What you should do:
Only the lines containing "inside" belong in the answer; find them in the material below.

........

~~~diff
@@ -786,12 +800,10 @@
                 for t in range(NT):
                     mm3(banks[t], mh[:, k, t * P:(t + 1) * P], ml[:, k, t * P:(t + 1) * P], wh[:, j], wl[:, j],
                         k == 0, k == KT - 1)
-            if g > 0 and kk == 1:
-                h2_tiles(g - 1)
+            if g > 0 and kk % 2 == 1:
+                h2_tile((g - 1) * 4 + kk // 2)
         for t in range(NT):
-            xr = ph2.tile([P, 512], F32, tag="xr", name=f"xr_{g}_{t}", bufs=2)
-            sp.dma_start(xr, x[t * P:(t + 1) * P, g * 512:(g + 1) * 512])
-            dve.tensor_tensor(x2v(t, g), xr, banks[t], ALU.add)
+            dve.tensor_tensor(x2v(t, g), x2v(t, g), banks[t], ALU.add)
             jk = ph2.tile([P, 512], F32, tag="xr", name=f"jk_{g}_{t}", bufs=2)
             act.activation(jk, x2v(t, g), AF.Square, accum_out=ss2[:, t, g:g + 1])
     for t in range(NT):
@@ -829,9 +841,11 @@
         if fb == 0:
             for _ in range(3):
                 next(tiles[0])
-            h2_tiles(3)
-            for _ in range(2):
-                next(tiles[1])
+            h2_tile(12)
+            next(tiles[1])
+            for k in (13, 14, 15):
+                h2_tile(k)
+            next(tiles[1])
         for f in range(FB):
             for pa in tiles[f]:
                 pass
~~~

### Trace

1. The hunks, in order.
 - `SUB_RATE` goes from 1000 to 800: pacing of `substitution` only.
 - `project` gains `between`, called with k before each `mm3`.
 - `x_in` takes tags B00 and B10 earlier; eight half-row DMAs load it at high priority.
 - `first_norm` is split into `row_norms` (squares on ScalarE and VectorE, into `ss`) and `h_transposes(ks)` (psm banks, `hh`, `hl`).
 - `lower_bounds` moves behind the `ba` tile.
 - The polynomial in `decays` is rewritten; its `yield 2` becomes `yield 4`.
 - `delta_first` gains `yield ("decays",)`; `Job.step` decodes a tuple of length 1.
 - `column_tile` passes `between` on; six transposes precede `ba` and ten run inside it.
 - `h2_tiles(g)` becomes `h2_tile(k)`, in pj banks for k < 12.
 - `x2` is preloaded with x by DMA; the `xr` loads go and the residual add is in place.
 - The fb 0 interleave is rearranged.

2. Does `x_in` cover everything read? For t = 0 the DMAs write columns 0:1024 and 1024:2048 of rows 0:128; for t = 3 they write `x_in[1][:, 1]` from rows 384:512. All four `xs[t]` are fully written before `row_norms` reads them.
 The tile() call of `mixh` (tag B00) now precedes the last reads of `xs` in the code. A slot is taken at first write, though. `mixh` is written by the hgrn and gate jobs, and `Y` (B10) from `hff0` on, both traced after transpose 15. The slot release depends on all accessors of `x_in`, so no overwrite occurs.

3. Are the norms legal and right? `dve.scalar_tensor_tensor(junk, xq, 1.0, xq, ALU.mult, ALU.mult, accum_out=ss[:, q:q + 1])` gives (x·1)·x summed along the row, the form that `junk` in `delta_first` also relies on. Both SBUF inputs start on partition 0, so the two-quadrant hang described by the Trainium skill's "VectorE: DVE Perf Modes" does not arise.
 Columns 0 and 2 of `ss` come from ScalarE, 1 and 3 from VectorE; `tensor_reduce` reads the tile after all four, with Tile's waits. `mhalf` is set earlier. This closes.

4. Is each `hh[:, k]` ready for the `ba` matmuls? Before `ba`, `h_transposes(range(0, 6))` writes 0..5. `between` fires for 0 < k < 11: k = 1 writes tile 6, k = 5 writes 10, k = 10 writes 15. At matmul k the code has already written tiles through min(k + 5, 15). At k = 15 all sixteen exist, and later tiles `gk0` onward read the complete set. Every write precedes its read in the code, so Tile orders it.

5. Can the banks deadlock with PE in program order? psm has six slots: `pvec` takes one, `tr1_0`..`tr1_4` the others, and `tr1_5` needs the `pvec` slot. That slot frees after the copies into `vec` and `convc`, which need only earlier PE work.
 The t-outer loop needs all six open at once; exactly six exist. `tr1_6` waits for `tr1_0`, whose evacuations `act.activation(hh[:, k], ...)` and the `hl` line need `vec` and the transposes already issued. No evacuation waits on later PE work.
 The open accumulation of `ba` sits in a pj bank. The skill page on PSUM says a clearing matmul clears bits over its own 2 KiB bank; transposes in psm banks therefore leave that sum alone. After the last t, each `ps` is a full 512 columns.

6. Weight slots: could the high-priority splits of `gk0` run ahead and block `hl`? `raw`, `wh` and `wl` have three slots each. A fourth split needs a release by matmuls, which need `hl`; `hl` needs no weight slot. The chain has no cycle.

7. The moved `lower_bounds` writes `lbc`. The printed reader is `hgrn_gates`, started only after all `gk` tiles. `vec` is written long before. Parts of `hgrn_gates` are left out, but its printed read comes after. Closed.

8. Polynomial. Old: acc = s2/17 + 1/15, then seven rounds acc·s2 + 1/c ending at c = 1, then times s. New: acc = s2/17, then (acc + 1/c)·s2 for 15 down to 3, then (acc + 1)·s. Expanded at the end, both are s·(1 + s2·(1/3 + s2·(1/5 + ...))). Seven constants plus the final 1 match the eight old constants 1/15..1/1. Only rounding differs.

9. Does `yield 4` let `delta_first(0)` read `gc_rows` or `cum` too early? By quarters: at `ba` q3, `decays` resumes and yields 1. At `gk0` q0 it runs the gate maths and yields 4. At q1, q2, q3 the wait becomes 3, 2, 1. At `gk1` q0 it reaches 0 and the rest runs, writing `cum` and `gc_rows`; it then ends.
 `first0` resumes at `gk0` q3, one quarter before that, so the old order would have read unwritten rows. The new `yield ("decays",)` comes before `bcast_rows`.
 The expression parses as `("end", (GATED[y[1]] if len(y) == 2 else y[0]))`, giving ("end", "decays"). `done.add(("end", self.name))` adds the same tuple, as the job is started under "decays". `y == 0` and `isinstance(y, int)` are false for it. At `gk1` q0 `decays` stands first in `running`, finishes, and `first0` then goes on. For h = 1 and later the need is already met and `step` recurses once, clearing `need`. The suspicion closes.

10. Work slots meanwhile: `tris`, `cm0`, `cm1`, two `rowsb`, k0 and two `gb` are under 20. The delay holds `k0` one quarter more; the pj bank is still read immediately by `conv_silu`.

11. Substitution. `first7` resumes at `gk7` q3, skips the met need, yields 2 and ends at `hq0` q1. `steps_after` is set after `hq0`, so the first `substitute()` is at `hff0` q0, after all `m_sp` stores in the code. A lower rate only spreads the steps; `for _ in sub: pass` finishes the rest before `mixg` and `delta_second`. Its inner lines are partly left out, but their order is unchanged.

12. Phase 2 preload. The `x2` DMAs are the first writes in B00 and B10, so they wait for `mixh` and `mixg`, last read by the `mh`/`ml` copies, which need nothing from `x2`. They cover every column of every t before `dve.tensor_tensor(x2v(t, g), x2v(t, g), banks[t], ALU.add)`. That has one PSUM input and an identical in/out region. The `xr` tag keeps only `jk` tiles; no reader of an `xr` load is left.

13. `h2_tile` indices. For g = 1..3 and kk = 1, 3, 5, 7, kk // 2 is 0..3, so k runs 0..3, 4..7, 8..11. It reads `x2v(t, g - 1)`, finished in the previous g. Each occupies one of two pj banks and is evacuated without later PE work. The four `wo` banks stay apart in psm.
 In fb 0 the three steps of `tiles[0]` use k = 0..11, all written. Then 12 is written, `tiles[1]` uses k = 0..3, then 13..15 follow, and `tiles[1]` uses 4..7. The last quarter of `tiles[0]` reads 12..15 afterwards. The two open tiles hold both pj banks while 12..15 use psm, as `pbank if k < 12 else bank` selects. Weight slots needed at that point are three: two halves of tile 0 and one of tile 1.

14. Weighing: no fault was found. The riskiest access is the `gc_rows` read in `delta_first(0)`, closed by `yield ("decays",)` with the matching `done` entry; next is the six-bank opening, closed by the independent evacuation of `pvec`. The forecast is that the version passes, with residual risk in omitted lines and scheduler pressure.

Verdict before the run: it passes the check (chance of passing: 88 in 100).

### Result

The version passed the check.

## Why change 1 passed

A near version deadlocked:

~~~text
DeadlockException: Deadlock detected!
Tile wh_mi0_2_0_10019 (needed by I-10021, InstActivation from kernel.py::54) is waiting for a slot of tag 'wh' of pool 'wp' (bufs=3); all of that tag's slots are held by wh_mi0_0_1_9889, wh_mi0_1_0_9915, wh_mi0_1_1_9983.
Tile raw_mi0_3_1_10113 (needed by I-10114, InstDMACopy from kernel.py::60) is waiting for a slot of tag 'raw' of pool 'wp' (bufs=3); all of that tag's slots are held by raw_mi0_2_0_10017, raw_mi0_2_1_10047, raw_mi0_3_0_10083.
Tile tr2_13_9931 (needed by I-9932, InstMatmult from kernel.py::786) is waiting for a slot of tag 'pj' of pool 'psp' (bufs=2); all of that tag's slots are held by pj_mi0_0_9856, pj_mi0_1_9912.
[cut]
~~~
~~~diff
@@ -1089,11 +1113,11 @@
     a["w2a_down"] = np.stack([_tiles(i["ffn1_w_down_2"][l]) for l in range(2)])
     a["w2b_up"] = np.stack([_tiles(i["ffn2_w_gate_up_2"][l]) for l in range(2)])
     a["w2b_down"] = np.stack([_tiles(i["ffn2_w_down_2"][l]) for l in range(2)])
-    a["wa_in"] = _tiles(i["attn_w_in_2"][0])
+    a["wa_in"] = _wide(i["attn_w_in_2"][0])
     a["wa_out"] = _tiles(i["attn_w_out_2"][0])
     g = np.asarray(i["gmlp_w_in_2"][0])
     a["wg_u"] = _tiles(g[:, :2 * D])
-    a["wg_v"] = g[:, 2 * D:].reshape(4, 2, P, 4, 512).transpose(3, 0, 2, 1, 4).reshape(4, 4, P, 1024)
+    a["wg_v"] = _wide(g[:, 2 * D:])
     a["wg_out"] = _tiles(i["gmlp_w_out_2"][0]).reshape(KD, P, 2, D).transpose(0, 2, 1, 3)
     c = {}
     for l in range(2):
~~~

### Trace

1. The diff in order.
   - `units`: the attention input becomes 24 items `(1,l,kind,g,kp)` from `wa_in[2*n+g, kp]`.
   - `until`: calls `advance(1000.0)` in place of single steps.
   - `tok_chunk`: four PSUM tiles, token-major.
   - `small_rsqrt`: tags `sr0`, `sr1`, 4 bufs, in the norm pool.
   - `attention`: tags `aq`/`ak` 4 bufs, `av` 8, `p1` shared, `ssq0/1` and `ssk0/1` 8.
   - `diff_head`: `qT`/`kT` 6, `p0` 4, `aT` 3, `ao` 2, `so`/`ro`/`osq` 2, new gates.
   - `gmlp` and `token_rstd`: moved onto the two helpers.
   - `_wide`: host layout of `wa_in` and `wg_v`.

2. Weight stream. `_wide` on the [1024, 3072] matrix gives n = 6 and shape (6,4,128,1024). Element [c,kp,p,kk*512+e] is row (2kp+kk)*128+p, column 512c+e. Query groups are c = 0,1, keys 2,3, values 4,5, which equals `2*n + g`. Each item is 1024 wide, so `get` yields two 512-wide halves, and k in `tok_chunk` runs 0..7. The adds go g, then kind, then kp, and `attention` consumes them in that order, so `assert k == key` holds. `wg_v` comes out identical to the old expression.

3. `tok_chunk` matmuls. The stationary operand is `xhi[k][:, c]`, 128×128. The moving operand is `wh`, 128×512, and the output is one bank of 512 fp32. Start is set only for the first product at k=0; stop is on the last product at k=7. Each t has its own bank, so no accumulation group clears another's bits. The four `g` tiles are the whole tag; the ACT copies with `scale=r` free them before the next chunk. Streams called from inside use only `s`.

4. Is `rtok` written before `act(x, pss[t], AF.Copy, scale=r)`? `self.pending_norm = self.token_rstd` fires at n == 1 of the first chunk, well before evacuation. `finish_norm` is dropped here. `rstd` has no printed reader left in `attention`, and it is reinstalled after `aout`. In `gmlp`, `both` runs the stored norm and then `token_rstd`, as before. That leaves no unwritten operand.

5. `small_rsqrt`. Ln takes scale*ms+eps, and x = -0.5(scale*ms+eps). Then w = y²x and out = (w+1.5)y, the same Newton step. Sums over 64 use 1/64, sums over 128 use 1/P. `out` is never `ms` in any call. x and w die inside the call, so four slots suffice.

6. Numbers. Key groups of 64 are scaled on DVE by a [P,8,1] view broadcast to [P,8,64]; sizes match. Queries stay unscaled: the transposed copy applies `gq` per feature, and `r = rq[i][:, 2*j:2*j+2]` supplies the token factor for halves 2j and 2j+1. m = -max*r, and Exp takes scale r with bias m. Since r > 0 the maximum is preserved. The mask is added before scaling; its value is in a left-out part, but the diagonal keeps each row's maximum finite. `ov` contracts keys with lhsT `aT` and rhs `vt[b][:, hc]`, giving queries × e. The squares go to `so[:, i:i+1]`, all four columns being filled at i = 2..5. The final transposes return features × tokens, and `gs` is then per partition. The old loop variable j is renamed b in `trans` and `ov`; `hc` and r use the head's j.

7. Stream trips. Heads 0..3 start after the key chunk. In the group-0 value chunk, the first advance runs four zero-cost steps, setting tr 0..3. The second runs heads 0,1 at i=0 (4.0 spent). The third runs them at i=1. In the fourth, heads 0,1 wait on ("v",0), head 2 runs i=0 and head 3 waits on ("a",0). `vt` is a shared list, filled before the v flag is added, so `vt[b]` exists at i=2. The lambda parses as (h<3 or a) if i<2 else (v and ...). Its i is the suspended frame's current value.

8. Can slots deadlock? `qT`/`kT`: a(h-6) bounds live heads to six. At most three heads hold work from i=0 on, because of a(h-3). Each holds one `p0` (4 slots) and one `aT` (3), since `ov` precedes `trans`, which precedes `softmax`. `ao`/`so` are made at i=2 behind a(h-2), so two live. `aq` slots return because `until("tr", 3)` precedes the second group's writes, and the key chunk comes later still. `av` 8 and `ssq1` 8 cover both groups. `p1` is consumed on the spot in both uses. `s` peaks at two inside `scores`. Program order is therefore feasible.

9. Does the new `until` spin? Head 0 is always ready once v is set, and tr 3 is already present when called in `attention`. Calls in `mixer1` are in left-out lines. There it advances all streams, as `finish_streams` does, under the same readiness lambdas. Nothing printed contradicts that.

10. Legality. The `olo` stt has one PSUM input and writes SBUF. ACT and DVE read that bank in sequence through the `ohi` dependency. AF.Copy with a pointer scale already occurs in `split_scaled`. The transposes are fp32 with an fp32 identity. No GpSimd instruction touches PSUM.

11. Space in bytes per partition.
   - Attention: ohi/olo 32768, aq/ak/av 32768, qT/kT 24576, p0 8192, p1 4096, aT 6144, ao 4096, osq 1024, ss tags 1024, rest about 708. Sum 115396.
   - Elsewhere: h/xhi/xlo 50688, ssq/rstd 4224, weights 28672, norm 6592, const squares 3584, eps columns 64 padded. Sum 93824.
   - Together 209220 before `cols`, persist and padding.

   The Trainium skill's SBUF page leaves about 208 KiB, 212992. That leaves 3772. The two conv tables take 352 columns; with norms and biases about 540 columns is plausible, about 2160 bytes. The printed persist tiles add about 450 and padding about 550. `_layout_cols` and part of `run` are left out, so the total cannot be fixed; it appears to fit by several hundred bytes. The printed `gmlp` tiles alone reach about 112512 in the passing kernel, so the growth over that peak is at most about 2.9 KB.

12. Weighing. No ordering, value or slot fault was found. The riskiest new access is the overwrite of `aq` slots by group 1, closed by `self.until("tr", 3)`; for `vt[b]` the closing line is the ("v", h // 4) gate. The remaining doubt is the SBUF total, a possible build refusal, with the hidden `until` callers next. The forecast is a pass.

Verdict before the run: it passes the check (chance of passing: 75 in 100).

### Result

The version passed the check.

........

Finished exercise:
 - `column_tile` passes `between` on; six transposes precede `ba` and ten run inside it.
3. `tok_chunk` matmuls. The stationary operand is `xhi[k][:, c]`, 128×128. The moving operand is `wh`, 128×512, and the output is one bank of 512 fp32. Start is set only for the first product at k=0; stop is on the last product at k=7. Each t has its own bank, so no accumulation group clears another's bits. The four `g` tiles are the whole tag; the ACT copies with `scale=r` free them before the next chunk. Streams called from inside use only `s`.
5. `small_rsqrt`. Ln takes scale*ms+eps, and x = -0.5(scale*ms+eps). Then w = y²x and out = (w+1.5)y, the same Newton step. Sums over 64 use 1/64, sums over 128 use 1/P. `out` is never `ms` in any call. x and w die inside the call, so four slots suffice.
8. Can slots deadlock? `qT`/`kT`: a(h-6) bounds live heads to six. At most three heads hold work from i=0 on, because of a(h-3). Each holds one `p0` (4 slots) and one `aT` (3), since `ov` precedes `trans`, which precedes `softmax`. `ao`/`so` are made at i=2 behind a(h-2), so two live. `aq` slots return because `until("tr", 3)` precedes the second group's writes, and the key chunk comes later still. `av` 8 and `ssq1` 8 cover both groups. `p1` is consumed on the spot in both uses. `s` peaks at two inside `scores`. Program order is therefore feasible.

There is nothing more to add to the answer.